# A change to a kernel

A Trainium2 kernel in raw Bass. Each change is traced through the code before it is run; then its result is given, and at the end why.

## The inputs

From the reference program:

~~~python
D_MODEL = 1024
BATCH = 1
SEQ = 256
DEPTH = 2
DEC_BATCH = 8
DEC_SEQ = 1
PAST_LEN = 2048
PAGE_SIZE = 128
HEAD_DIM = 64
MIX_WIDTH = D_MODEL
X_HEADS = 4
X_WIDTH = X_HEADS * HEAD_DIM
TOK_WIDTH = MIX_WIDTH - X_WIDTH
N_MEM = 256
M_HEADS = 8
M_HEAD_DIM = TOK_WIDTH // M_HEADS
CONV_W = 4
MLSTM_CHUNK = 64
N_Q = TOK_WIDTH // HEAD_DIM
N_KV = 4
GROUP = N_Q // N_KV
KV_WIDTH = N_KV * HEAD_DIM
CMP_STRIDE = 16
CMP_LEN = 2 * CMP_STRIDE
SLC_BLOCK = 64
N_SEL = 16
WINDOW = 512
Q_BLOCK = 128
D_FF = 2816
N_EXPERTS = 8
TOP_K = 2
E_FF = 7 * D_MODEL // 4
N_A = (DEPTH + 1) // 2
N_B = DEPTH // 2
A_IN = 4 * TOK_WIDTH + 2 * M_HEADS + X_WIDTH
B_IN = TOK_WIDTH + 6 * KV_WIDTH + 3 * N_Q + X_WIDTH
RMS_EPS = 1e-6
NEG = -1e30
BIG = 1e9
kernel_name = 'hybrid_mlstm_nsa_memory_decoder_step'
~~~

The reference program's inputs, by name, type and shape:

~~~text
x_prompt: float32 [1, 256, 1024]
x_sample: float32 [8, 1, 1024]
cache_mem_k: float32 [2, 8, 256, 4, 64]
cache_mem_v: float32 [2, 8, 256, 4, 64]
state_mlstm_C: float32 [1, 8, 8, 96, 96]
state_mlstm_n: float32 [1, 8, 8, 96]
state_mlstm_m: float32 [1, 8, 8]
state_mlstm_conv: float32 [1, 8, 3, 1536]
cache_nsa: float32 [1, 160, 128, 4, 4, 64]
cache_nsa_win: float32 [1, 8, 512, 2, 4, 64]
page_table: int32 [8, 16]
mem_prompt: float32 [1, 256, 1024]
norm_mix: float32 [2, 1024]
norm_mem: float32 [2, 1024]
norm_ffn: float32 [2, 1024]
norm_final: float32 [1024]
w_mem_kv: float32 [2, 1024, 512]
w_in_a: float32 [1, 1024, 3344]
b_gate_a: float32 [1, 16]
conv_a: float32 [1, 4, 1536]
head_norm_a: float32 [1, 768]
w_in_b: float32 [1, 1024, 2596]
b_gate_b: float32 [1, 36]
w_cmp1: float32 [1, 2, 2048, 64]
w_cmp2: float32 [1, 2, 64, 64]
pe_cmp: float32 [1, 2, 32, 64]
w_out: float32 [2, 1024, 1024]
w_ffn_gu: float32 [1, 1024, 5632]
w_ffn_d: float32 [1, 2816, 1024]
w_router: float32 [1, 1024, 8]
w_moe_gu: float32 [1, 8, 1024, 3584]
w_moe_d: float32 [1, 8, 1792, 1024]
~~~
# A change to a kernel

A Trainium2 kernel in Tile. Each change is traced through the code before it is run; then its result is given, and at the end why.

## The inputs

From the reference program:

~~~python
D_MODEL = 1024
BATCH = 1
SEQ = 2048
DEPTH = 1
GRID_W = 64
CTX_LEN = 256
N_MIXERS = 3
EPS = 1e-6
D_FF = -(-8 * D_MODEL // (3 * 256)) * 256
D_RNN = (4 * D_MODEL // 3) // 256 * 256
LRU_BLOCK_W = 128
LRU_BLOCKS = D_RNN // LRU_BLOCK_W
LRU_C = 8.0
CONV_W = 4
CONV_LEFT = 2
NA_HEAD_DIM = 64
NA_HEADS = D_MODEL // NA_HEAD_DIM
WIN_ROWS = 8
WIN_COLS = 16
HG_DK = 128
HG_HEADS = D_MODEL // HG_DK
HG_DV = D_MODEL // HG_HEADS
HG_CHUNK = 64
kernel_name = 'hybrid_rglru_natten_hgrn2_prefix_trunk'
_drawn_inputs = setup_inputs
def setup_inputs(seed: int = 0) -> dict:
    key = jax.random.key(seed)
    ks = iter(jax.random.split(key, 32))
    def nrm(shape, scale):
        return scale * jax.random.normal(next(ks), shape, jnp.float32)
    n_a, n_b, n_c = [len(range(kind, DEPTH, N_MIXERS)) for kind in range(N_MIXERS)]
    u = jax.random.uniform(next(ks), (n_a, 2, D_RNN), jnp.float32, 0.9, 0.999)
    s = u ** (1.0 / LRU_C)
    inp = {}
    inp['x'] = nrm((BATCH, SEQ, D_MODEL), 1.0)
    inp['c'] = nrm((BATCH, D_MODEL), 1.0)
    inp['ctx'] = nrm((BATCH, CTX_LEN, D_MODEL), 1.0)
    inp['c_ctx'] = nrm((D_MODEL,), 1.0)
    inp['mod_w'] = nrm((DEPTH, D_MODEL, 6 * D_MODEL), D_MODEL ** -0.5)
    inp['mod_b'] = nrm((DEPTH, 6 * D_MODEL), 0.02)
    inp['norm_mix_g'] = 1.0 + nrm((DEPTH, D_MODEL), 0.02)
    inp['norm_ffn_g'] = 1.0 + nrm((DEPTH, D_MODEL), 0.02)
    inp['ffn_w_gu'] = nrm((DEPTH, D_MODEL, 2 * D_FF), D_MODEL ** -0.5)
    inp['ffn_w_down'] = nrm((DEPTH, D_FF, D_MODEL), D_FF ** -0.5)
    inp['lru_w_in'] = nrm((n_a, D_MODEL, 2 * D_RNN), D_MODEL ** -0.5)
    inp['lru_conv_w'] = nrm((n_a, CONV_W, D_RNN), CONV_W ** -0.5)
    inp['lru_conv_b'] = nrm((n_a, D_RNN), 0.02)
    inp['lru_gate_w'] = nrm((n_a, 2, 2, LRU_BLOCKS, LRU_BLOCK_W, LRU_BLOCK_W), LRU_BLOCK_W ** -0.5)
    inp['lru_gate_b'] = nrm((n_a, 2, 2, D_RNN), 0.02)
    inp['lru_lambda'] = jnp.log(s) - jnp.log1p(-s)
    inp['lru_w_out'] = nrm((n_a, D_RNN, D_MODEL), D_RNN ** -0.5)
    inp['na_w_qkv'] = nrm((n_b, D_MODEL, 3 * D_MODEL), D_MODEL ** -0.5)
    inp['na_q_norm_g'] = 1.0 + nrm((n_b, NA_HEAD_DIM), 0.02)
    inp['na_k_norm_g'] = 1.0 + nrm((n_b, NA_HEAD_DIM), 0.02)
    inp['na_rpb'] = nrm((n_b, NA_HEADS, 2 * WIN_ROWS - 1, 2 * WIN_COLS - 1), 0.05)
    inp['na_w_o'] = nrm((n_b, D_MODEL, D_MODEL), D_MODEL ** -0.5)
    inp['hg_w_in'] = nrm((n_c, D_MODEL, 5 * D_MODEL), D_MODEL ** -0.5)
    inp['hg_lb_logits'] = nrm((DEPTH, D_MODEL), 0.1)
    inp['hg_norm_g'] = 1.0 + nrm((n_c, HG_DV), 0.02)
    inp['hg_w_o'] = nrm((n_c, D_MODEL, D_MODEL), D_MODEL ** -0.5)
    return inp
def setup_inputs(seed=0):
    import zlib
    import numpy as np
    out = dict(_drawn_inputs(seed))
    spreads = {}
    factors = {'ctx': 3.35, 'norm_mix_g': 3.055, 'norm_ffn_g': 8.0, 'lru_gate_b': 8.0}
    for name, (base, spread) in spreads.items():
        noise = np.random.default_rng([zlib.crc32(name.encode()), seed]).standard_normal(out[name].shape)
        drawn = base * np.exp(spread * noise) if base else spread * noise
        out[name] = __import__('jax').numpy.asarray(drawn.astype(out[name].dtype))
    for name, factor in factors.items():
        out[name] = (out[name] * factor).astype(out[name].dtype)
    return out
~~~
====================
**WHAT YOU HAVE TO DO:**
Reproduce exactly the section above that begins at the line containing "GRID_W = 64" and ends at the line containing "HG_CHUNK = 64", leaving out all other lines.

**ANSWER FOR THIS EXERCISE:**
GRID_W = 64
CTX_LEN = 256
N_MIXERS = 3
EPS = 1e-6
D_FF = -(-8 * D_MODEL // (3 * 256)) * 256
D_RNN = (4 * D_MODEL // 3) // 256 * 256
LRU_BLOCK_W = 128
LRU_BLOCKS = D_RNN // LRU_BLOCK_W
LRU_C = 8.0
CONV_W = 4
CONV_LEFT = 2
NA_HEAD_DIM = 64
NA_HEADS = D_MODEL // NA_HEAD_DIM
WIN_ROWS = 8
WIN_COLS = 16
HG_DK = 128
HG_HEADS = D_MODEL // HG_DK
HG_DV = D_MODEL // HG_HEADS
HG_CHUNK = 64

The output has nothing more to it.